WORK INSTRUCTIONS
Among the entries below, find the lines that hold the word "shape" and report them.

[Stored dataset items]
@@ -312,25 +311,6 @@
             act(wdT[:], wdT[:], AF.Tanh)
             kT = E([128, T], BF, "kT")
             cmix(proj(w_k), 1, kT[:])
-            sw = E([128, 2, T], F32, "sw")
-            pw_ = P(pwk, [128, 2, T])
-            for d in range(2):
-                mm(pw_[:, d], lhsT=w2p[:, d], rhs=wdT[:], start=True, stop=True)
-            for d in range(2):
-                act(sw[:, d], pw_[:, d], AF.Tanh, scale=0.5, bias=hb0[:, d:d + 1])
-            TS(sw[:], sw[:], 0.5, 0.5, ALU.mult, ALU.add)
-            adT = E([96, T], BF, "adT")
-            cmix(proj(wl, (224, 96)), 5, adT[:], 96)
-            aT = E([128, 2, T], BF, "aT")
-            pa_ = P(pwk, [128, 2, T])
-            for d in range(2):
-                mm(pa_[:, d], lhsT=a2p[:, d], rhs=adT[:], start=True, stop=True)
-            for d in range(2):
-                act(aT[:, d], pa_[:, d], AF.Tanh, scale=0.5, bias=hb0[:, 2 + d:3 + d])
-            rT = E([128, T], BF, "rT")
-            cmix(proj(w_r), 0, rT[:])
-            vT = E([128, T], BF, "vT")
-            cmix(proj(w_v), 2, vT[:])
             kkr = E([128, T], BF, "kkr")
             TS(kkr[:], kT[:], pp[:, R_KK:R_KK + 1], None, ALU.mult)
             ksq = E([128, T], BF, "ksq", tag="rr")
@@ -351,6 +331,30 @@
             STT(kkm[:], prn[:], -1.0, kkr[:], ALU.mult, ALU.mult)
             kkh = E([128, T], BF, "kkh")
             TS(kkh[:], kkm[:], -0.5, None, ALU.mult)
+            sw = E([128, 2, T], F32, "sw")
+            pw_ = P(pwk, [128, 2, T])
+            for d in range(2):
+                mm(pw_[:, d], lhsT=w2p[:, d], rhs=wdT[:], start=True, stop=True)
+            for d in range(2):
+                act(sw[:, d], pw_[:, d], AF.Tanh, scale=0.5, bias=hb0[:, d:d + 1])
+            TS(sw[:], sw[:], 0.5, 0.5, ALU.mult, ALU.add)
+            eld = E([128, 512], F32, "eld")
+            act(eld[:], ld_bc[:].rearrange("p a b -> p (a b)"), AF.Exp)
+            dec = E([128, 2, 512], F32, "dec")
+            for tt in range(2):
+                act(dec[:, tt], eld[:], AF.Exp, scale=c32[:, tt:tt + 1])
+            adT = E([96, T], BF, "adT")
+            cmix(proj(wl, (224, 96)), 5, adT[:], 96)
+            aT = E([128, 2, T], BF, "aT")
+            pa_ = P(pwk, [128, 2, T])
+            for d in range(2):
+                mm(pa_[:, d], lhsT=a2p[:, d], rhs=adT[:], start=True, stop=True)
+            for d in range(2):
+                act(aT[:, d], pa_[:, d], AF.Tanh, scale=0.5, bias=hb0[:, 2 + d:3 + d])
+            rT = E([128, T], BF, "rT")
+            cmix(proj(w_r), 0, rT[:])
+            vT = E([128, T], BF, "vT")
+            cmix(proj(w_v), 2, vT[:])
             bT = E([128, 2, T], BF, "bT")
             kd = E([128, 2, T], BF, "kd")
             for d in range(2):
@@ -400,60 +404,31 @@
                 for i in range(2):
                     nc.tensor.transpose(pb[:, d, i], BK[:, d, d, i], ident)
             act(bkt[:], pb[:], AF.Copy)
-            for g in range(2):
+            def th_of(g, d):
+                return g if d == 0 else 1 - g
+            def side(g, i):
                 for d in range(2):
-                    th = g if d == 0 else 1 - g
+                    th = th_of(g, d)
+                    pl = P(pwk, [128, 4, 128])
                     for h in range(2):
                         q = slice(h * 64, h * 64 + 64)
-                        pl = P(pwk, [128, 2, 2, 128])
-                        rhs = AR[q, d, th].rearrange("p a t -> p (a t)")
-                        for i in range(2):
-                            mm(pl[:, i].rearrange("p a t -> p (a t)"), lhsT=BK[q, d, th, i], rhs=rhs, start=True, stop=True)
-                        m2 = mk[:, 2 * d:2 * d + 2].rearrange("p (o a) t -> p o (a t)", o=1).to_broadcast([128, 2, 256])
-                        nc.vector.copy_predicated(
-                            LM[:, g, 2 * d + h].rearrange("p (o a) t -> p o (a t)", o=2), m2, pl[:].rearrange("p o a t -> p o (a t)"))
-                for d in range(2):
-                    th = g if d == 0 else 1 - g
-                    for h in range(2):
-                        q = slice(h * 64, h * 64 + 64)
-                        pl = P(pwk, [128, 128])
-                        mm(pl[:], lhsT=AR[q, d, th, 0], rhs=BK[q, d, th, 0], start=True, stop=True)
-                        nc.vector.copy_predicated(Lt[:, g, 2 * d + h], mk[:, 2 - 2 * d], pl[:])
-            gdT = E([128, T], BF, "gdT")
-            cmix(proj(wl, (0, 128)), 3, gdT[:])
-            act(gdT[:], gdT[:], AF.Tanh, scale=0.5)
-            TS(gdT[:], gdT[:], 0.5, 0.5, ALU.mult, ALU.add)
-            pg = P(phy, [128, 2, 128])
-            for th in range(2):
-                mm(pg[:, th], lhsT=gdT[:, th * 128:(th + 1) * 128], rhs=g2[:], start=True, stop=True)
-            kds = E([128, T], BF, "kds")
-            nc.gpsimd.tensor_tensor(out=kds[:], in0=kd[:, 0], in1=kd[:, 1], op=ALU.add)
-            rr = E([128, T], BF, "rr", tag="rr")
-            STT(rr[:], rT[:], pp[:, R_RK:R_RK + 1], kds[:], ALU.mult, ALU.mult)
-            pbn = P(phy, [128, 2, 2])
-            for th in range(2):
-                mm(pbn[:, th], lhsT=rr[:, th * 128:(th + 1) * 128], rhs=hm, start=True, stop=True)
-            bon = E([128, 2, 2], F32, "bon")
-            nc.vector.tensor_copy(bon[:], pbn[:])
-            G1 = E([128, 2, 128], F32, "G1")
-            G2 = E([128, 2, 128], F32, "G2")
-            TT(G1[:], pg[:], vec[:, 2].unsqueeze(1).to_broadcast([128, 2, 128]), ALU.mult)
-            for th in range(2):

* * *

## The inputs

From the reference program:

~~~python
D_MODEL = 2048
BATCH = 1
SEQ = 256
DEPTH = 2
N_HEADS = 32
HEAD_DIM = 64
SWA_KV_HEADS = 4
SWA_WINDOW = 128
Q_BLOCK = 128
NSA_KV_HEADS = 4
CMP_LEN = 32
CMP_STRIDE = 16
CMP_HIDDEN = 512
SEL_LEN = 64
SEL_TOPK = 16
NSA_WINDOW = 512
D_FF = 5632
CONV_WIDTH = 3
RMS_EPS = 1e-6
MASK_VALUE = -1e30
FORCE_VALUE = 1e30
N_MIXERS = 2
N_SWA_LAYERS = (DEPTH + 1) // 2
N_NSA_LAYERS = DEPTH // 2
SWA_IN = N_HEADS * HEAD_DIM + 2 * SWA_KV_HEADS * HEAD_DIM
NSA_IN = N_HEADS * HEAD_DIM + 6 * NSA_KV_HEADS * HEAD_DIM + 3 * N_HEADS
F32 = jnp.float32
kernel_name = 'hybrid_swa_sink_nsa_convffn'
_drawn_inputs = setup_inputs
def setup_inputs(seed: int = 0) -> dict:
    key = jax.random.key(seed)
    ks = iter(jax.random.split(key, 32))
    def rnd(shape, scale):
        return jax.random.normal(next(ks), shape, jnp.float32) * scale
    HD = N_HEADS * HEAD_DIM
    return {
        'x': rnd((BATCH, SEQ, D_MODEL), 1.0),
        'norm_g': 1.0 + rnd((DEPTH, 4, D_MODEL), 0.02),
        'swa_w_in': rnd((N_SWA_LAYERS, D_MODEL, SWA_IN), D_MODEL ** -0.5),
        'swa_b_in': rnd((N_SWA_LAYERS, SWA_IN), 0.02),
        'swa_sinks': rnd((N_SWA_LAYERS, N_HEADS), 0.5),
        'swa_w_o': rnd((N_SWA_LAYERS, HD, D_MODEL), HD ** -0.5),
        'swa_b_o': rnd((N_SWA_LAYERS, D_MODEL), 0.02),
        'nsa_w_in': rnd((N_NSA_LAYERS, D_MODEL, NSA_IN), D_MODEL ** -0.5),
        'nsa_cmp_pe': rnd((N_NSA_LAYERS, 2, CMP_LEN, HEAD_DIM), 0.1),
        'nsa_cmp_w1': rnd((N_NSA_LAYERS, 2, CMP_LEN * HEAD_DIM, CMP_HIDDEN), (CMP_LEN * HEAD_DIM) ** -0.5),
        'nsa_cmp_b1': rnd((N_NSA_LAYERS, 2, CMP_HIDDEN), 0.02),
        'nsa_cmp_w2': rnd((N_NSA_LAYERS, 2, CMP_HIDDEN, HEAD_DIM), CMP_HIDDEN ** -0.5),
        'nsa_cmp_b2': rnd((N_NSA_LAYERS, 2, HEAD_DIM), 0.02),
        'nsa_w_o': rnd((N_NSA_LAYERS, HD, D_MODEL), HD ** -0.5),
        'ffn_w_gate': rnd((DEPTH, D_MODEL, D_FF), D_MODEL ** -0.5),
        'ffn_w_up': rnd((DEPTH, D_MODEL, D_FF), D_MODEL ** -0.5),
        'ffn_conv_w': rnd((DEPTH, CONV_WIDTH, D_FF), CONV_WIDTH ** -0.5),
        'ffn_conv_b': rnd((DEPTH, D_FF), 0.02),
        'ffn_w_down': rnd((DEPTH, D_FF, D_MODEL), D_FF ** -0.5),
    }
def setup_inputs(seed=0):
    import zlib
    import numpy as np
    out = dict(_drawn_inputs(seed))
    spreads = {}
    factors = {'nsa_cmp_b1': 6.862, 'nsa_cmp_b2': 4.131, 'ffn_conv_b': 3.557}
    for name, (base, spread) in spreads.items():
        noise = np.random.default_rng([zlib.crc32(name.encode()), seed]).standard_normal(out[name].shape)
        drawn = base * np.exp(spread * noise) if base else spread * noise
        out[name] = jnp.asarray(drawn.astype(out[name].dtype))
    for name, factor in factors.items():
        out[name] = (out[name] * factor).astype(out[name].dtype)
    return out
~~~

--

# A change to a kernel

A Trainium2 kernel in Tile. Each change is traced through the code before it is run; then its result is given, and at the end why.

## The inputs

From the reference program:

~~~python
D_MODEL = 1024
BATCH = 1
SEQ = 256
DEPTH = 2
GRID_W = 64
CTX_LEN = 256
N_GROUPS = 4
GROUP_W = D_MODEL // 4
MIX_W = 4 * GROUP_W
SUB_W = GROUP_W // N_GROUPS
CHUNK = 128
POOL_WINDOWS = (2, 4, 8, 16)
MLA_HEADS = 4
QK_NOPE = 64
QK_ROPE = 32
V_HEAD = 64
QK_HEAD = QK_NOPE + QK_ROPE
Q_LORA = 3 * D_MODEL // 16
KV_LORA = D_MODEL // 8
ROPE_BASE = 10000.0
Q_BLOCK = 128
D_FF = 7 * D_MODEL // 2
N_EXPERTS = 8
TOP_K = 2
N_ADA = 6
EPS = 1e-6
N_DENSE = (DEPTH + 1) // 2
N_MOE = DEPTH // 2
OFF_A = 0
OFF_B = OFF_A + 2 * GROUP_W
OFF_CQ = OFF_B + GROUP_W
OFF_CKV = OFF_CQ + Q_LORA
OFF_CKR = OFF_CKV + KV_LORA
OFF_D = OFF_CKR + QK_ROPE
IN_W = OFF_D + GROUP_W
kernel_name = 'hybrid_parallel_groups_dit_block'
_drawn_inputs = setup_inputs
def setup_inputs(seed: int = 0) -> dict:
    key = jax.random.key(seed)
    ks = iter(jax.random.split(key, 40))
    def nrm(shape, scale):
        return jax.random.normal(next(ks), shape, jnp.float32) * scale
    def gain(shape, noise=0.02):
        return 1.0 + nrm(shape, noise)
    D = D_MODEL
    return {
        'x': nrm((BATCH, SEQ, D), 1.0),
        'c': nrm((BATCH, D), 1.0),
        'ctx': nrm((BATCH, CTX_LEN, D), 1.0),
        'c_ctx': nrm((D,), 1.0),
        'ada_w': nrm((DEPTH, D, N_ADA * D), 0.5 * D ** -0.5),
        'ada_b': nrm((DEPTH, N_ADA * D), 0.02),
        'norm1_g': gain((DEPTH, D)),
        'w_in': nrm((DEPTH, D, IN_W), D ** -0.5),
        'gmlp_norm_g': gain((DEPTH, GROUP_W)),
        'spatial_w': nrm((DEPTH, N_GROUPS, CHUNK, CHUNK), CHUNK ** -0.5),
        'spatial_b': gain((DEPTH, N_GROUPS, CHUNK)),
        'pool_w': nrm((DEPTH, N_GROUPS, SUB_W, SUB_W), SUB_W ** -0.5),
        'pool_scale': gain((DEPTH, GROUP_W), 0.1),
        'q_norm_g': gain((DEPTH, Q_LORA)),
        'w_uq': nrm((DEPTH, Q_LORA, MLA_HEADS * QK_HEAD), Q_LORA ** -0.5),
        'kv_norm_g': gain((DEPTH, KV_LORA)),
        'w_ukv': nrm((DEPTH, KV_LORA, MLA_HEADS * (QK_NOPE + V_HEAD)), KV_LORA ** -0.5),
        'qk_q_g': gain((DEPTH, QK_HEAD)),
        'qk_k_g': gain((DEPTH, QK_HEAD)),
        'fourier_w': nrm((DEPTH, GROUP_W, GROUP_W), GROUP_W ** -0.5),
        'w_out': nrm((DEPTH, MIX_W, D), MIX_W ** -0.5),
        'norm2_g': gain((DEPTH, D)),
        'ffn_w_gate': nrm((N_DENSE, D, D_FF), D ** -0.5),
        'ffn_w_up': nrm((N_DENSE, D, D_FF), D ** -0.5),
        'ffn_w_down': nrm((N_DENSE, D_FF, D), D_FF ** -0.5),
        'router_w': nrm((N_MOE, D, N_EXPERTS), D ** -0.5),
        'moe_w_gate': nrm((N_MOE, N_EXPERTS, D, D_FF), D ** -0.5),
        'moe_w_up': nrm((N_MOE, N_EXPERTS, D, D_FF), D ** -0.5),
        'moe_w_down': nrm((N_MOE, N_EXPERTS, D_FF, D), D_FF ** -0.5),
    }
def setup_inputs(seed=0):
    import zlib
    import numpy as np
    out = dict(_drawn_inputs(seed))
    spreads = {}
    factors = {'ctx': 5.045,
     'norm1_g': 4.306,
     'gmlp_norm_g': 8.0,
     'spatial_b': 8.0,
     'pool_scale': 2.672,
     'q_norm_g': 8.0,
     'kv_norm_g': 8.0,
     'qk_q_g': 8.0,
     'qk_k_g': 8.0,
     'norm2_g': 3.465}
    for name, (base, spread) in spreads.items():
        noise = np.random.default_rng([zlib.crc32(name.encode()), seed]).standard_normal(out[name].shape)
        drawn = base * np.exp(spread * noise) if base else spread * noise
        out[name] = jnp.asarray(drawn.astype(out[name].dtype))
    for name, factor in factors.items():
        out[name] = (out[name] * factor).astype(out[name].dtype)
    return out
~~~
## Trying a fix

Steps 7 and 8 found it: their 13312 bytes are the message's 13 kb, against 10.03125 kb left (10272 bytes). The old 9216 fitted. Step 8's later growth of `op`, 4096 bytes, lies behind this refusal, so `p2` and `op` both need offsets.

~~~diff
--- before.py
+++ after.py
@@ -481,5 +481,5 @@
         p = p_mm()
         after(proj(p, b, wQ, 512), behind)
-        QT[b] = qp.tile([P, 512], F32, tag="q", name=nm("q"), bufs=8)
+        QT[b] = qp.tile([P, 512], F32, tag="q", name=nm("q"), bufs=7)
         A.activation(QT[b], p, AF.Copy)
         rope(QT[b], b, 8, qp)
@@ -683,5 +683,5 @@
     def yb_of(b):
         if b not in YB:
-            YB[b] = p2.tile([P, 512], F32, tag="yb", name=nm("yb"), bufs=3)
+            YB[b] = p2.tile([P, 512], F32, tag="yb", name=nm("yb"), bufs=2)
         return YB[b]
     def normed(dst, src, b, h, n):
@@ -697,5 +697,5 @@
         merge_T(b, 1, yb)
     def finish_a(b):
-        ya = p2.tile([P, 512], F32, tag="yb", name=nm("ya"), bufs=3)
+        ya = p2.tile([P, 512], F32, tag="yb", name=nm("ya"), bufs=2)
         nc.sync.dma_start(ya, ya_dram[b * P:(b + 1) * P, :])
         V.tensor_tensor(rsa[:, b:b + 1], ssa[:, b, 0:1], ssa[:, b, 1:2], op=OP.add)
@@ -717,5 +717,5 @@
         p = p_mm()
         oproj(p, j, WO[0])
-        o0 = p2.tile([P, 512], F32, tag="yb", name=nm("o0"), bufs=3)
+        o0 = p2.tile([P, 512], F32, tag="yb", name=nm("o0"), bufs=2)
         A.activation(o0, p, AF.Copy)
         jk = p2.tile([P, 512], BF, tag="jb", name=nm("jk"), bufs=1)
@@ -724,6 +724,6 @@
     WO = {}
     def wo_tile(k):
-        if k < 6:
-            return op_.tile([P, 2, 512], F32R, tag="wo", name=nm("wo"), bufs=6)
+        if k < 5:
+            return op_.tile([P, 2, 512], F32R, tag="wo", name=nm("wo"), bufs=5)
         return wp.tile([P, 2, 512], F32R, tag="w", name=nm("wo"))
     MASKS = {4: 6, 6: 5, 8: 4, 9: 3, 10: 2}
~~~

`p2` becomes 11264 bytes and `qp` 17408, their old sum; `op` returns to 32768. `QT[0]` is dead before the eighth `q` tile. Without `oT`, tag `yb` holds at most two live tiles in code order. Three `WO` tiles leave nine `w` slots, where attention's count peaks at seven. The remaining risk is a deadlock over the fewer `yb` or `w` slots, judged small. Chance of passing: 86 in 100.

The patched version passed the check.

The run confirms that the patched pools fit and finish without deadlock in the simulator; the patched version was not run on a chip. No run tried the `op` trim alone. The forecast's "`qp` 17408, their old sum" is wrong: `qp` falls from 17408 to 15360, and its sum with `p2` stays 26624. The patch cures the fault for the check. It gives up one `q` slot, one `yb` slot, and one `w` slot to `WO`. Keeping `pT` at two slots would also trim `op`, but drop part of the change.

RESPONSE FOR THIS EXERCISE
    def rnd(shape, scale):
        return jax.random.normal(next(ks), shape, jnp.float32) * scale
        noise = np.random.default_rng([zlib.crc32(name.encode()), seed]).standard_normal(out[name].shape)
    def nrm(shape, scale):
        return jax.random.normal(next(ks), shape, jnp.float32) * scale
    def gain(shape, noise=0.02):
        return 1.0 + nrm(shape, noise)
        noise = np.random.default_rng([zlib.crc32(name.encode()), seed]).standard_normal(out[name].shape)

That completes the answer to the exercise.